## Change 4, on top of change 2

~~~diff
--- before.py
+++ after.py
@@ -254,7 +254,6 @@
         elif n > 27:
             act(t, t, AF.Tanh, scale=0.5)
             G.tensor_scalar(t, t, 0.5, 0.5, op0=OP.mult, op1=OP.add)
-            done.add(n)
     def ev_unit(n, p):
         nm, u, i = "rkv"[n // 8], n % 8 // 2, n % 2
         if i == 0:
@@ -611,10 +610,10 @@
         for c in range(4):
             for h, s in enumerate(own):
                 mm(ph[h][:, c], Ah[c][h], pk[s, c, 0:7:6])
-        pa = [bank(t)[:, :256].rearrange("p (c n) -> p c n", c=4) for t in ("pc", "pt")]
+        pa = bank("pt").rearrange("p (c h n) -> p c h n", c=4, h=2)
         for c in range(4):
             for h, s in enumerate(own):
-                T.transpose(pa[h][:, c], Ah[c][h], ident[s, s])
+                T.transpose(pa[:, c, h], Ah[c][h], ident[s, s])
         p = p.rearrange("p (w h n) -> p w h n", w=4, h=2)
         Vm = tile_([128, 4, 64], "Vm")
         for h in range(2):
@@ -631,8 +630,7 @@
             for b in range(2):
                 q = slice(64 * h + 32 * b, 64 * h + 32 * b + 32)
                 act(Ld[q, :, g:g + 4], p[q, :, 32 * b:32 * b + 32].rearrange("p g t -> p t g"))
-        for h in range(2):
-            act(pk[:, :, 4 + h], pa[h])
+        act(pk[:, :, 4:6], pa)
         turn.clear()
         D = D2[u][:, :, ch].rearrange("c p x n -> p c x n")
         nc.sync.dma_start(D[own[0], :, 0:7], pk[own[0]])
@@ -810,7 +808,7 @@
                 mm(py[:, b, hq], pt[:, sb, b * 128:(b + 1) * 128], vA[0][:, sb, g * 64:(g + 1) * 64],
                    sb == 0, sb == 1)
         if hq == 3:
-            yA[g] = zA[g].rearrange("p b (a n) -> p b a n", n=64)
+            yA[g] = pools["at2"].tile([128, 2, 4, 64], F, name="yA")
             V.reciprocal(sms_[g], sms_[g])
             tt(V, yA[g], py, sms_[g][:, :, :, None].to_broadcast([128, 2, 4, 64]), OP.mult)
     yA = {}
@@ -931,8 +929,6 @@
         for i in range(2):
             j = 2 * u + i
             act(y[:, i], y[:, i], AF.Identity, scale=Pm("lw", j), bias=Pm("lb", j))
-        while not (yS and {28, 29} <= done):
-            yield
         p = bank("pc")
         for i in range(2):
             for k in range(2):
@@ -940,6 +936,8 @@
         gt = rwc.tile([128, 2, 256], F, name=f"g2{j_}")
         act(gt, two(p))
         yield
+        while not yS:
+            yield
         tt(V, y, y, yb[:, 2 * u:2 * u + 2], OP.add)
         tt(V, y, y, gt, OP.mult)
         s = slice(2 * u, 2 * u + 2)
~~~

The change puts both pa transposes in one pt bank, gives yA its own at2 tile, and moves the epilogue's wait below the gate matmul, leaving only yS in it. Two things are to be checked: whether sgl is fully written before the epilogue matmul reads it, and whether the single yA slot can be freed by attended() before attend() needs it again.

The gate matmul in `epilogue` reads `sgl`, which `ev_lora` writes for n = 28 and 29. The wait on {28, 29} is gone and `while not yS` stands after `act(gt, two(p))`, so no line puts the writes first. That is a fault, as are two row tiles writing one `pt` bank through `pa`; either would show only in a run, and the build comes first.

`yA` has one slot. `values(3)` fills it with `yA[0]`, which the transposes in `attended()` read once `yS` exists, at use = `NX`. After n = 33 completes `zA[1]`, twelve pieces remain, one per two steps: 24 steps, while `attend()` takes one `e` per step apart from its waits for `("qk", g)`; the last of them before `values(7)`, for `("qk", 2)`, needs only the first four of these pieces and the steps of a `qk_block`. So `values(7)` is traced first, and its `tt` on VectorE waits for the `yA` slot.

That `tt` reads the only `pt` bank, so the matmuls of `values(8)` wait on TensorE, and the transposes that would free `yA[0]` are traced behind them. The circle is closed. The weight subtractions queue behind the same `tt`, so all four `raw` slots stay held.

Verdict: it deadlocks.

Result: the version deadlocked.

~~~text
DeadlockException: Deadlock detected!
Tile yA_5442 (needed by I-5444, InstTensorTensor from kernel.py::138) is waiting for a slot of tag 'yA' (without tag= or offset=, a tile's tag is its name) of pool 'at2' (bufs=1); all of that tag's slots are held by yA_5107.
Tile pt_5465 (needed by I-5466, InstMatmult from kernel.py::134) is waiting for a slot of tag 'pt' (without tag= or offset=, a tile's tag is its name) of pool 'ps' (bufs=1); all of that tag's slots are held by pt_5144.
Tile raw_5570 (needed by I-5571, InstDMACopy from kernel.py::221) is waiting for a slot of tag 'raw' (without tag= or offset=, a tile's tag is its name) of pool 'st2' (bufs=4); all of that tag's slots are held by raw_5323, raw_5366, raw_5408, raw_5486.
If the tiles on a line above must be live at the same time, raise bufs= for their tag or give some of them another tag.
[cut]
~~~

* * *

TASK ITEM - Every line above from the line with "-254,7 +254,6 @@" to the line with "c=4) for t in" is wanted, ends included; write them out exactly and add no other line.

WRITTEN RESPONSE -
@@ -254,7 +254,6 @@
         elif n > 27:
             act(t, t, AF.Tanh, scale=0.5)
             G.tensor_scalar(t, t, 0.5, 0.5, op0=OP.mult, op1=OP.add)
-            done.add(n)
     def ev_unit(n, p):
         nm, u, i = "rkv"[n // 8], n % 8 // 2, n % 2
         if i == 0:
@@ -611,10 +610,10 @@
         for c in range(4):
             for h, s in enumerate(own):
                 mm(ph[h][:, c], Ah[c][h], pk[s, c, 0:7:6])
-        pa = [bank(t)[:, :256].rearrange("p (c n) -> p c n", c=4) for t in ("pc", "pt")]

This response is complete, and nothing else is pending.